Extracted records Start Marker

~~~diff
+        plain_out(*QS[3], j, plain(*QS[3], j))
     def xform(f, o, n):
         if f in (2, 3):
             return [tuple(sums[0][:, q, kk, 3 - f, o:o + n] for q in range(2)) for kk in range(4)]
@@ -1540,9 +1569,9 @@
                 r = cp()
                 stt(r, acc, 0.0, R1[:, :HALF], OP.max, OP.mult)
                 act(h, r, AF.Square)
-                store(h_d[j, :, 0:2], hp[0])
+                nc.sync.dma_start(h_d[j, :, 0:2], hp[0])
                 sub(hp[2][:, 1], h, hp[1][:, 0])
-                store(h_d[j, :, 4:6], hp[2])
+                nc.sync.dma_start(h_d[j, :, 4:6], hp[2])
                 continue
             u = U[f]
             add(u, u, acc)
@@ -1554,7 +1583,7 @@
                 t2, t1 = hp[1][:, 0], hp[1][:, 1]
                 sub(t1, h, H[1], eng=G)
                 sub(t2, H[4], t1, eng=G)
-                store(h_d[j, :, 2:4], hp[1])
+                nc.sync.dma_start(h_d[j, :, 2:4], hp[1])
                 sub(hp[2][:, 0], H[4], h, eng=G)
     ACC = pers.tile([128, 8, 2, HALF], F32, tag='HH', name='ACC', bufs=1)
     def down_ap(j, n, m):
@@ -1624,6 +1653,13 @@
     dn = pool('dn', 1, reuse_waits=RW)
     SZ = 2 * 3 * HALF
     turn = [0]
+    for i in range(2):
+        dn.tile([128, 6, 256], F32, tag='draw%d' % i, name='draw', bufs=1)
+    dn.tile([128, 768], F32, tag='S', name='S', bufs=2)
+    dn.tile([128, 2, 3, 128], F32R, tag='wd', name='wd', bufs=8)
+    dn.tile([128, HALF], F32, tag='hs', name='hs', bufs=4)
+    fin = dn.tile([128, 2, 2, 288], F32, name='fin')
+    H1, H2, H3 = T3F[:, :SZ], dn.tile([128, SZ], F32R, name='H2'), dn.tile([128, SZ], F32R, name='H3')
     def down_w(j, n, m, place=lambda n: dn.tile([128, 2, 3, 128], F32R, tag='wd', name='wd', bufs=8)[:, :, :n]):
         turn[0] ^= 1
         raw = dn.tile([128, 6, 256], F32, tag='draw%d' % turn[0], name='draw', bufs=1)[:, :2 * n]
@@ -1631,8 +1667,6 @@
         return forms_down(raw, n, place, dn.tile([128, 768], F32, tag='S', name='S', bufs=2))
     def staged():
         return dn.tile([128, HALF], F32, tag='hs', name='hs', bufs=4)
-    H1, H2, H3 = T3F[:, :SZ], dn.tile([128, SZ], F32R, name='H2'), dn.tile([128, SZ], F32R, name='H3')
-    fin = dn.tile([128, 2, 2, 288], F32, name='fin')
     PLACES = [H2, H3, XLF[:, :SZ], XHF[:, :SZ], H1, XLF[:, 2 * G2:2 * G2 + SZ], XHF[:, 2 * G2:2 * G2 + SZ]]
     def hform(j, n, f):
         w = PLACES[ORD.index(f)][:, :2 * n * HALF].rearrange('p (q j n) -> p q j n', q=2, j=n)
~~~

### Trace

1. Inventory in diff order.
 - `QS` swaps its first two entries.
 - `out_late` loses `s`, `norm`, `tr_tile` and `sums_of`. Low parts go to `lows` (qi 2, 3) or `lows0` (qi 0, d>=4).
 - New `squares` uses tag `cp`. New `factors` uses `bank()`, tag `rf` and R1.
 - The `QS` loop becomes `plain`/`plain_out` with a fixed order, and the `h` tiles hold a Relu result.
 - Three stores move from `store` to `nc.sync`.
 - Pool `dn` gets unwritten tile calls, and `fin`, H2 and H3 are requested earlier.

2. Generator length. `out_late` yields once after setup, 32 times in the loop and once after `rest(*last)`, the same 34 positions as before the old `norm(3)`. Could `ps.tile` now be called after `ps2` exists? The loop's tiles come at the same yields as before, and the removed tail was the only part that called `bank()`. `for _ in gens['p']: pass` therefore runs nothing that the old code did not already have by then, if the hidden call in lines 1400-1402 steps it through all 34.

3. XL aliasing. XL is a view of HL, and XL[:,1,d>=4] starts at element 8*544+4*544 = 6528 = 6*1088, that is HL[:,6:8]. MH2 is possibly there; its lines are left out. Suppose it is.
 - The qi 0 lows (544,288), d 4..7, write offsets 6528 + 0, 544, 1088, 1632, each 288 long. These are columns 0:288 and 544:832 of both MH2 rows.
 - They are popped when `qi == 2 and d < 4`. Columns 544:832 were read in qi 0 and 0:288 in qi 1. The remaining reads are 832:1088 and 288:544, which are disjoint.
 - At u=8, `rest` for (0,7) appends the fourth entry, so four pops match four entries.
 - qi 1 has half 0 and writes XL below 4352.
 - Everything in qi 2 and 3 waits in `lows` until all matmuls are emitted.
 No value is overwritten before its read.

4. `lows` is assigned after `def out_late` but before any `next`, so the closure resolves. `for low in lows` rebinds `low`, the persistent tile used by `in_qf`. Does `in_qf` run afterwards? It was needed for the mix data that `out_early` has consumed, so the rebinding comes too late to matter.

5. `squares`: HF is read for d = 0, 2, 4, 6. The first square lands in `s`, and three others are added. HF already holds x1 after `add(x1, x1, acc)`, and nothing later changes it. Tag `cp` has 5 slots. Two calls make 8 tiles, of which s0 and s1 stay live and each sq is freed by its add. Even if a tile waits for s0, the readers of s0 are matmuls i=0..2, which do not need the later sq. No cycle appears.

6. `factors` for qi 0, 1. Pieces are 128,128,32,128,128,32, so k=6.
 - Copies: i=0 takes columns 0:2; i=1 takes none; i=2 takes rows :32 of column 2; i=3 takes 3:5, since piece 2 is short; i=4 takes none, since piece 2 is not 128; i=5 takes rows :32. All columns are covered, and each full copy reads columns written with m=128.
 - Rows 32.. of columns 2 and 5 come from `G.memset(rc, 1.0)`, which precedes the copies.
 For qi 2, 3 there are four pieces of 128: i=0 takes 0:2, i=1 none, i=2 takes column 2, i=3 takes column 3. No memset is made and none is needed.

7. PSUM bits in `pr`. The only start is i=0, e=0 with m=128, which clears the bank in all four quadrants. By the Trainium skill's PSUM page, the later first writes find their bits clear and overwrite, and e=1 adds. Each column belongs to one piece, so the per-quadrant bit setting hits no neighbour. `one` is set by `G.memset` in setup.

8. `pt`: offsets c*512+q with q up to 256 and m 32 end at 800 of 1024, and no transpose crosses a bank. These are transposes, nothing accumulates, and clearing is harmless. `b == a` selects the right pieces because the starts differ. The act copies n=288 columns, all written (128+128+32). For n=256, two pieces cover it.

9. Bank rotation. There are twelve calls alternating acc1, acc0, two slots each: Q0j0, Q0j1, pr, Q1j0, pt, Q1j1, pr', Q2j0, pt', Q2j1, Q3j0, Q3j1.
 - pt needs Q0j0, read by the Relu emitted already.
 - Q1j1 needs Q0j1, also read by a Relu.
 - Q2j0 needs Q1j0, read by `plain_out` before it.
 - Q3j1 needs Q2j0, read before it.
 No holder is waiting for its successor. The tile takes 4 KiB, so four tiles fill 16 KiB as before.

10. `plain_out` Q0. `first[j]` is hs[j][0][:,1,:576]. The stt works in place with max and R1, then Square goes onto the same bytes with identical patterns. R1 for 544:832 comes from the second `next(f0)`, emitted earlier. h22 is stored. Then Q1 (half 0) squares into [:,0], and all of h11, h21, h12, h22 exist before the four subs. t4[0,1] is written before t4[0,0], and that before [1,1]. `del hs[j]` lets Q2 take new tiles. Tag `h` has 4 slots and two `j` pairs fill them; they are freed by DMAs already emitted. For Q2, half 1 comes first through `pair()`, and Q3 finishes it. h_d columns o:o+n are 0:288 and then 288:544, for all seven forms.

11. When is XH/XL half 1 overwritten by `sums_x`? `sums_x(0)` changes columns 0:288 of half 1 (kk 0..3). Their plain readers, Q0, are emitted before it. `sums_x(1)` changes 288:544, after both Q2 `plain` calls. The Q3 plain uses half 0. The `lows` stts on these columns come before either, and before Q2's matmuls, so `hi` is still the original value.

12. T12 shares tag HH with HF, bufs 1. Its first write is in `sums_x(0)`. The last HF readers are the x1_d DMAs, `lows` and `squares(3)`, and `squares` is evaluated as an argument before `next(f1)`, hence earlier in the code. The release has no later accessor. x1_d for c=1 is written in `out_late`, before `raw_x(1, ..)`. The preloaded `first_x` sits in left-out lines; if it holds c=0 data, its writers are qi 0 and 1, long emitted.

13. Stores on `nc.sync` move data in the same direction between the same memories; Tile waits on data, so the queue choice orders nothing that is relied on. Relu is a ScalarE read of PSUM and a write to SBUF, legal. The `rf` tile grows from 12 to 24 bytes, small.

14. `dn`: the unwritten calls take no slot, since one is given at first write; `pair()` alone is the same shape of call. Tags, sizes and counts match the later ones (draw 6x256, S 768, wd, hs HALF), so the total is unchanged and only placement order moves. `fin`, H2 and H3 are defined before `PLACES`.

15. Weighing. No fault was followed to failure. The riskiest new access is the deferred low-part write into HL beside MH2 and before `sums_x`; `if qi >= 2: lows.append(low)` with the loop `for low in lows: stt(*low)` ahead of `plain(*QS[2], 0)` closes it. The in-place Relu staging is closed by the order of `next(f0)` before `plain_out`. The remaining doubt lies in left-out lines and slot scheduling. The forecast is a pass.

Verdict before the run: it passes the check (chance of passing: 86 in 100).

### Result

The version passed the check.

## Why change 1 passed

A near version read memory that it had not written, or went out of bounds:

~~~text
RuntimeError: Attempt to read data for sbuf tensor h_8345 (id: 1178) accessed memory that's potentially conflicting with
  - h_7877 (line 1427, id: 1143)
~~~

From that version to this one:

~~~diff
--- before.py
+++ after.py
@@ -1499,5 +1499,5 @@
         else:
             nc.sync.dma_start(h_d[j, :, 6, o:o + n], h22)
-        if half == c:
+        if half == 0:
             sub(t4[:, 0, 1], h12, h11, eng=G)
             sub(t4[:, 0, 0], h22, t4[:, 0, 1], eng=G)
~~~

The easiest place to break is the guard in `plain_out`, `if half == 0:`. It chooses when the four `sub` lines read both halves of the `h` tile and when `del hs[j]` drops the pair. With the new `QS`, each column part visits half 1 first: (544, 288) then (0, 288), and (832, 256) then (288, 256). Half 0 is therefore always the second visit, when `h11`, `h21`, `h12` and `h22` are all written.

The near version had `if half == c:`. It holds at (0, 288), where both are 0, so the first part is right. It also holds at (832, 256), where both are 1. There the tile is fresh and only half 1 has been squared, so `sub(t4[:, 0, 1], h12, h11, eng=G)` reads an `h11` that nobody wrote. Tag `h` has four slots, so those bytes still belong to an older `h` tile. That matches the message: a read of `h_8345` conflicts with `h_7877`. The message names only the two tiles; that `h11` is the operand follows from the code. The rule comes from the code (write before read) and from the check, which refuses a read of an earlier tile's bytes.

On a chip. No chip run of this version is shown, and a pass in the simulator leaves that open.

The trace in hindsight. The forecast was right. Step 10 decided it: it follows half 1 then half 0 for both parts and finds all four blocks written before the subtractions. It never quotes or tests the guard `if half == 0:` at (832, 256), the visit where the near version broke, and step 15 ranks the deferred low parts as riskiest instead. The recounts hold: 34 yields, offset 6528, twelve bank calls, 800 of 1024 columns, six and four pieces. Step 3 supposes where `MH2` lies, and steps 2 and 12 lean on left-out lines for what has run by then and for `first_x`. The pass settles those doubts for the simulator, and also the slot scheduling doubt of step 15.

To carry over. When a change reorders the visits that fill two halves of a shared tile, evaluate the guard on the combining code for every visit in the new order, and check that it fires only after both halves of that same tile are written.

Extracted records End Marker

Your objective:
Output the lines of the records above exactly as they appear, from the line containing "No cycle appears." through the line containing "7. PSUM bits".

Your response:
5. `squares`: HF is read for d = 0, 2, 4, 6. The first square lands in `s`, and three others are added. HF already holds x1 after `add(x1, x1, acc)`, and nothing later changes it. Tag `cp` has 5 slots. Two calls make 8 tiles, of which s0 and s1 stay live and each sq is freed by its add. Even if a tile waits for s0, the readers of s0 are matmuls i=0..2, which do not need the later sq. No cycle appears.

6. `factors` for qi 0, 1. Pieces are 128,128,32,128,128,32, so k=6.
 - Copies: i=0 takes columns 0:2; i=1 takes none; i=2 takes rows :32 of column 2; i=3 takes 3:5, since piece 2 is short; i=4 takes none, since piece 2 is not 128; i=5 takes rows :32. All columns are covered, and each full copy reads columns written with m=128.
 - Rows 32.. of columns 2 and 5 come from `G.memset(rc, 1.0)`, which precedes the copies.
 For qi 2, 3 there are four pieces of 128: i=0 takes 0:2, i=1 none, i=2 takes column 2, i=3 takes column 3. No memset is made and none is needed.

7. PSUM bits in `pr`. The only start is i=0, e=0 with m=128, which clears the bank in all four quadrants. By the Trainium skill's PSUM page, the later first writes find their bits clear and overwrite, and e=1 adds. Each column belongs to one piece, so the per-quadrant bit setting hits no neighbour. `one` is set by `G.memset` in setup.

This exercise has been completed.